**Exercise description**
Only the lines with "stop" in them need to be copied from the listing.

**Given data**
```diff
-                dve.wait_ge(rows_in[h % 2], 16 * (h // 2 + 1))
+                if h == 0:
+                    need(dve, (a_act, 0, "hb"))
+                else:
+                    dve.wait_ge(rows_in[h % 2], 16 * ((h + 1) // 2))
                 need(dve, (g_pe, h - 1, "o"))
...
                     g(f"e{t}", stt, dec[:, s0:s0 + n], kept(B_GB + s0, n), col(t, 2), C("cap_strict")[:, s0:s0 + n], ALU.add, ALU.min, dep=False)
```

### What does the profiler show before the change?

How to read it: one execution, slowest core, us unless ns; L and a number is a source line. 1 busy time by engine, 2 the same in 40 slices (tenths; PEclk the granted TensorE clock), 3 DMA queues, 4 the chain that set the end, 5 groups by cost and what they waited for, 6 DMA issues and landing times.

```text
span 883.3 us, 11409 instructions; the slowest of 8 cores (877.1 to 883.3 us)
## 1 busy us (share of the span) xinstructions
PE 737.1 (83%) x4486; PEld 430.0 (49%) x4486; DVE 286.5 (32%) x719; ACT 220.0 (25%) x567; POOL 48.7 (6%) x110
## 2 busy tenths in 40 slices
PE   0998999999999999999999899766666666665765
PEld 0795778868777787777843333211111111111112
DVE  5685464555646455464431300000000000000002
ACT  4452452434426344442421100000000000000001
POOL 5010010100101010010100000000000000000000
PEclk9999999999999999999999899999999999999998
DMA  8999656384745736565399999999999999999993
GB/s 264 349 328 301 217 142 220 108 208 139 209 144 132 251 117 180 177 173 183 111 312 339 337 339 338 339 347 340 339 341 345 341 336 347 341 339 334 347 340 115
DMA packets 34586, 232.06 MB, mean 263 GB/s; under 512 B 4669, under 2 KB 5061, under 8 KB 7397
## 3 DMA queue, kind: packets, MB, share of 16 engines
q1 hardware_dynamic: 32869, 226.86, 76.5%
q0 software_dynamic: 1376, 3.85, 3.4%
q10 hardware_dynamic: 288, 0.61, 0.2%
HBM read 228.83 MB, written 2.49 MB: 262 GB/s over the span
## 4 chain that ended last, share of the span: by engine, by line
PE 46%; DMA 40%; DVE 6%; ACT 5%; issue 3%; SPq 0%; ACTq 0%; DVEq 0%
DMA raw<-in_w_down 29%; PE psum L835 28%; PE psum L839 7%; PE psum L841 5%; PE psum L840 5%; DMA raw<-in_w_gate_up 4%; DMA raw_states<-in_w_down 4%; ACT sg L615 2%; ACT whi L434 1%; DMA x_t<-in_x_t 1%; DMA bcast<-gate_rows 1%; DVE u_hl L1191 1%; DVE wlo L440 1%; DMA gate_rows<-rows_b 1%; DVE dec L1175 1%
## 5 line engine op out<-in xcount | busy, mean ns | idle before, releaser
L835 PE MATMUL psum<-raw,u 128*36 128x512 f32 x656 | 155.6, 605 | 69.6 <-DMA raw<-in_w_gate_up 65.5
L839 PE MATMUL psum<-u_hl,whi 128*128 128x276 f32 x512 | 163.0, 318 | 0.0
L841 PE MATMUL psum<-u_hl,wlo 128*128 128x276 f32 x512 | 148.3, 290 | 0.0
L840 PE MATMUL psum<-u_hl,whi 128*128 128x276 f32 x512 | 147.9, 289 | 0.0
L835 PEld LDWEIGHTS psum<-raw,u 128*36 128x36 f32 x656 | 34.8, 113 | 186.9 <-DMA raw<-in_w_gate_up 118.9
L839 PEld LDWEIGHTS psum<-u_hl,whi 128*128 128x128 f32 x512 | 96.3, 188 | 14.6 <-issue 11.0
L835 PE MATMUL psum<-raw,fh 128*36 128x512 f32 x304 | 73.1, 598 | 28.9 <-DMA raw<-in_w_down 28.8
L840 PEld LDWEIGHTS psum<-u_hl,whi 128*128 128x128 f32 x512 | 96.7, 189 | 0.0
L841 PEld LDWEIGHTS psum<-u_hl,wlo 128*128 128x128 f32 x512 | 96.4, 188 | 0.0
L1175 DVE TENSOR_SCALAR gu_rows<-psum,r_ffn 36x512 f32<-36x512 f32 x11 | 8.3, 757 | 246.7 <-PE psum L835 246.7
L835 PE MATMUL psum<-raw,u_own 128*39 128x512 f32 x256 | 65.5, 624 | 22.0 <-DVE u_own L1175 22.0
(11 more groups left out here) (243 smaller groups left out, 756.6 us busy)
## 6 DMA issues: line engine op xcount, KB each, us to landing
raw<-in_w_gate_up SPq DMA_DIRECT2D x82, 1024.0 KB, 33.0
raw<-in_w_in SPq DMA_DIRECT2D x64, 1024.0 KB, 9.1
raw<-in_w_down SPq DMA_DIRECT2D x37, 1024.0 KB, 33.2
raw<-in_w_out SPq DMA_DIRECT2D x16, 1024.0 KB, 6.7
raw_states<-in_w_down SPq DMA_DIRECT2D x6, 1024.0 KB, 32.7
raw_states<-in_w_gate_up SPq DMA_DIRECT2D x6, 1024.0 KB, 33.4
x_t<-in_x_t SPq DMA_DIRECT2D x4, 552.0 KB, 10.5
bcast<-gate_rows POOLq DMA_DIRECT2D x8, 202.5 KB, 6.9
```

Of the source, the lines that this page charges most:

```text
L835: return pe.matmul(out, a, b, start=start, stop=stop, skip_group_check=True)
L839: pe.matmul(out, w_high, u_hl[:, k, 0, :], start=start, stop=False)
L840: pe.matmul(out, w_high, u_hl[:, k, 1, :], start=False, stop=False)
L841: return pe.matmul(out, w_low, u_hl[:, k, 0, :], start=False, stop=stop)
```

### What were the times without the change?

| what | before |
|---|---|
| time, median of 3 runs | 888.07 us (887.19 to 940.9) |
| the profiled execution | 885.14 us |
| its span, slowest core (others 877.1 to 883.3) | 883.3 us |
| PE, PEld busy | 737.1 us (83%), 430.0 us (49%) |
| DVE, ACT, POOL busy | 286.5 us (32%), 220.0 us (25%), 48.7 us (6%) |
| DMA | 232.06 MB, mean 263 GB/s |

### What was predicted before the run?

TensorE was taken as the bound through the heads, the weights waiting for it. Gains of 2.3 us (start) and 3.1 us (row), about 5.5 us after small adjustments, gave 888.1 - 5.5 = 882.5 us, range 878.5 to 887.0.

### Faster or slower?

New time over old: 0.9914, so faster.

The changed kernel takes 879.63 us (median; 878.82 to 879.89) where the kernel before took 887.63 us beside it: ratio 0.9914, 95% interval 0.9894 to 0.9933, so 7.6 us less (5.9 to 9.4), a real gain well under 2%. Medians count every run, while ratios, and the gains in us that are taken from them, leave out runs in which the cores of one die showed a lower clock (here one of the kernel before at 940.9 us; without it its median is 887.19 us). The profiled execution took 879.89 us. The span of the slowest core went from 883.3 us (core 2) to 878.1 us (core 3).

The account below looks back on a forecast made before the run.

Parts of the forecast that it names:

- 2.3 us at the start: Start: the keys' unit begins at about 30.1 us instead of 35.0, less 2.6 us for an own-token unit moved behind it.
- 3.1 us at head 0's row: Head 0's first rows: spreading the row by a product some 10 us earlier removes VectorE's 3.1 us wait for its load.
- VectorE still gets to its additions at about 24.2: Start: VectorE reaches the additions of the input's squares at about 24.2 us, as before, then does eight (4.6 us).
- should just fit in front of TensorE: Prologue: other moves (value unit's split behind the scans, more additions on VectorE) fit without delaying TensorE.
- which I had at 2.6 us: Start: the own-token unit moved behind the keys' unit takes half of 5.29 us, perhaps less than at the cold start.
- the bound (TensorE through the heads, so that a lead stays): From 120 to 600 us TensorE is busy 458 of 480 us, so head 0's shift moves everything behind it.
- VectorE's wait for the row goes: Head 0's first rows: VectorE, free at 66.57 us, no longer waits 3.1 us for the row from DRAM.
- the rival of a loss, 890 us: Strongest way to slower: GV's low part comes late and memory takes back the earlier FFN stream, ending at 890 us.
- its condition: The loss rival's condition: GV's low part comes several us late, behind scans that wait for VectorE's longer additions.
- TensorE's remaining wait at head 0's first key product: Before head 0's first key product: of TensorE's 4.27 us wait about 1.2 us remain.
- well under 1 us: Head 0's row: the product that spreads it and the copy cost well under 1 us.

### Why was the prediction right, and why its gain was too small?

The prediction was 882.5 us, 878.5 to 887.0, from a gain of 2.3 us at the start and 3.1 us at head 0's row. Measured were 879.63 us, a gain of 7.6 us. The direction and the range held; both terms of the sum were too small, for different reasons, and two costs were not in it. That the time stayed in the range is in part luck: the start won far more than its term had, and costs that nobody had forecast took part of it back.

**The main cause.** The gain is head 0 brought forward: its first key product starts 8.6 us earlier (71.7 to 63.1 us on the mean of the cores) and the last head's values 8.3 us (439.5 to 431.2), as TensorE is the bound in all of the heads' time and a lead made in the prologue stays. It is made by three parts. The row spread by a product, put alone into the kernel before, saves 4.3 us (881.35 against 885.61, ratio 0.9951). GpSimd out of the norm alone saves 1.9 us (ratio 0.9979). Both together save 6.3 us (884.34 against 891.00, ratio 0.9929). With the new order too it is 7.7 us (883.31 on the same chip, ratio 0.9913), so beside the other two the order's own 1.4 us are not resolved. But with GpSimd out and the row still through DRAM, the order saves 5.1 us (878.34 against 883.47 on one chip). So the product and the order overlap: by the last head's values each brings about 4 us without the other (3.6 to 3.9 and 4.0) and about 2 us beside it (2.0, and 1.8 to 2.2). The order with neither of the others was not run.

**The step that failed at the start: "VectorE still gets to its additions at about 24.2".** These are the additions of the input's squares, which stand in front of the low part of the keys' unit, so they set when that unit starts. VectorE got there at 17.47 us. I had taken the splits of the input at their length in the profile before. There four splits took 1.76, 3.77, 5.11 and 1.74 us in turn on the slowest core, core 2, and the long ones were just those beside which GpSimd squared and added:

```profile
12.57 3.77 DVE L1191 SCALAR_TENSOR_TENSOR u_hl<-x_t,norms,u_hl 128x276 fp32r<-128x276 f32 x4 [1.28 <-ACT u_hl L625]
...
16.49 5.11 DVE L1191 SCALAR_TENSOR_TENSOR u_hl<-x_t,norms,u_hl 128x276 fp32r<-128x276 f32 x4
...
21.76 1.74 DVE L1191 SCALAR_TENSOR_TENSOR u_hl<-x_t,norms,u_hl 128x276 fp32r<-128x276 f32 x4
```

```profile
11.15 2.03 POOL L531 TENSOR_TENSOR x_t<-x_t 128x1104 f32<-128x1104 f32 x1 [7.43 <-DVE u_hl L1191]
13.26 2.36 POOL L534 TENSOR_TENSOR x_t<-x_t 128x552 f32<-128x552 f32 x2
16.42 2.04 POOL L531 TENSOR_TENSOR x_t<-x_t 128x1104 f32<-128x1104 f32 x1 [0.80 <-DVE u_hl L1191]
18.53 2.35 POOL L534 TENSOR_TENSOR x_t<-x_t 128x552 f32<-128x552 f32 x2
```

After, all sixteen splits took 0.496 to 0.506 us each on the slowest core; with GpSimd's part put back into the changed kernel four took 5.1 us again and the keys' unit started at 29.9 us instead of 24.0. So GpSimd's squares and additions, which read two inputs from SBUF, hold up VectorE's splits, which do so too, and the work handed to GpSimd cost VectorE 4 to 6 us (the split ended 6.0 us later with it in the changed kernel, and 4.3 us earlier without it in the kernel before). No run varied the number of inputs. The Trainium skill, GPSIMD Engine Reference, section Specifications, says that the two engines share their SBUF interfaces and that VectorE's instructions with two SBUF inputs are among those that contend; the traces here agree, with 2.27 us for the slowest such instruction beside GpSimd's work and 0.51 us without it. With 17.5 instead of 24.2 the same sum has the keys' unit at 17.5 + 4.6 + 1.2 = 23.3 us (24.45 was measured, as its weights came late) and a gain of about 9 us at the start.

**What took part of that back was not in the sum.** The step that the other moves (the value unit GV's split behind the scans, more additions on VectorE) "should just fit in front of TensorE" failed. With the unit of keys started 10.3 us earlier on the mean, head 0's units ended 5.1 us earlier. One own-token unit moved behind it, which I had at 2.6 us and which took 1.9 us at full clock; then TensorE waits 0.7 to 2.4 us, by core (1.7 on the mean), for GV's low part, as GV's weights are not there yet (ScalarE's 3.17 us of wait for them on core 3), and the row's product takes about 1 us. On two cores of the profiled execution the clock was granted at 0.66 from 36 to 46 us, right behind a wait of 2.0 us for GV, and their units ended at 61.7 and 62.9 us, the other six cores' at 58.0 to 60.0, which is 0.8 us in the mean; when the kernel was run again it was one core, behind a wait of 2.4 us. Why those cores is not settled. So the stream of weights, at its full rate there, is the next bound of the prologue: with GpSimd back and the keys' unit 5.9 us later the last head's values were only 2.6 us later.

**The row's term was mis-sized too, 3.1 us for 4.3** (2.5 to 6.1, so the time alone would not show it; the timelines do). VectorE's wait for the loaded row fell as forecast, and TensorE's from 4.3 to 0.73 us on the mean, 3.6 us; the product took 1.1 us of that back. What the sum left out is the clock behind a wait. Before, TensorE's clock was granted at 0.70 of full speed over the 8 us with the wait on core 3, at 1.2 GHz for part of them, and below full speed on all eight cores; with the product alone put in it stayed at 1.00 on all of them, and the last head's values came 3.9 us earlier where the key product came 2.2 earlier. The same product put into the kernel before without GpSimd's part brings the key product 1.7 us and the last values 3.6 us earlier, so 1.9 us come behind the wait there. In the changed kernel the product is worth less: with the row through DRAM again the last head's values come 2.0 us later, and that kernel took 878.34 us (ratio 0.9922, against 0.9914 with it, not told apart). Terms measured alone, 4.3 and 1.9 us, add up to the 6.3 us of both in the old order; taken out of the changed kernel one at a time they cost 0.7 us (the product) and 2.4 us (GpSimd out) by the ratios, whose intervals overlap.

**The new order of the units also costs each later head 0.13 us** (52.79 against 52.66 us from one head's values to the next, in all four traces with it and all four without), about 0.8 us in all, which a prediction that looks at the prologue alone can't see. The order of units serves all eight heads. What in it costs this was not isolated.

--

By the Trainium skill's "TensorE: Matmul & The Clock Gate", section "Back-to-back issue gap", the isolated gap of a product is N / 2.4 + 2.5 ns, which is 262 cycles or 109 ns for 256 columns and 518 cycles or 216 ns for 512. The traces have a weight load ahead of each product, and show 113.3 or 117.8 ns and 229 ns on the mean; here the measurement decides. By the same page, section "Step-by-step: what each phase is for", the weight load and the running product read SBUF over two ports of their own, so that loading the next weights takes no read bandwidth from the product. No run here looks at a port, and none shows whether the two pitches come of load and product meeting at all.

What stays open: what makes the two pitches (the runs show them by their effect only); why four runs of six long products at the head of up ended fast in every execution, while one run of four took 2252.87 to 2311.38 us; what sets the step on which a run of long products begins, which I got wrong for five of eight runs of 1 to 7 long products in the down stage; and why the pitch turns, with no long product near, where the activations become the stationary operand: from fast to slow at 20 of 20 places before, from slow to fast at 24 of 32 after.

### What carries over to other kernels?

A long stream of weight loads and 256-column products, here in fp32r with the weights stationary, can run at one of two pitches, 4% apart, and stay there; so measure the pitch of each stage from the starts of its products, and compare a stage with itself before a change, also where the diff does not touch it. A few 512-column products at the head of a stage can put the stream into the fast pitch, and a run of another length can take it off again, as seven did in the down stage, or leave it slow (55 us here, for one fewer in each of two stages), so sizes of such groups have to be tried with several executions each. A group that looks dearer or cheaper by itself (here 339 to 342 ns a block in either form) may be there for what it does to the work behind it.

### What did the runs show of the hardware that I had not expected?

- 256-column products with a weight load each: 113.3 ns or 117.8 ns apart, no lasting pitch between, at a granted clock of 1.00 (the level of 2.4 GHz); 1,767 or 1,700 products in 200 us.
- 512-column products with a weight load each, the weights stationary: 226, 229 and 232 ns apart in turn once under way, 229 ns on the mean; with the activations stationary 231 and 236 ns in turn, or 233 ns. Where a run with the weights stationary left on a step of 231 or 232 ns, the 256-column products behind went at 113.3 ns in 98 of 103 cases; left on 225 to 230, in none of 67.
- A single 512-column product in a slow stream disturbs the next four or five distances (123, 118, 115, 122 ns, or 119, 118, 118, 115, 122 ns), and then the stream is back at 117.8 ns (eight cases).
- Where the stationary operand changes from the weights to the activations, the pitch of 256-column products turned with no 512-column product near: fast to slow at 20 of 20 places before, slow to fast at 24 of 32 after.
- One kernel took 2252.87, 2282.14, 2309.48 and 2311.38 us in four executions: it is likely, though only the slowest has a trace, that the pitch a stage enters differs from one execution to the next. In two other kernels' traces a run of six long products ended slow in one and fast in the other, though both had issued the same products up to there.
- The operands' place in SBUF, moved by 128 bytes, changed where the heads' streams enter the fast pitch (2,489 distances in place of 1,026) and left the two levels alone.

**Response for this exercise**
L835: return pe.matmul(out, a, b, start=start, stop=stop, skip_group_check=True)
L839: pe.matmul(out, w_high, u_hl[:, k, 0, :], start=start, stop=False)
L840: pe.matmul(out, w_high, u_hl[:, k, 1, :], start=False, stop=False)
L841: return pe.matmul(out, w_low, u_hl[:, k, 0, :], start=False, stop=stop)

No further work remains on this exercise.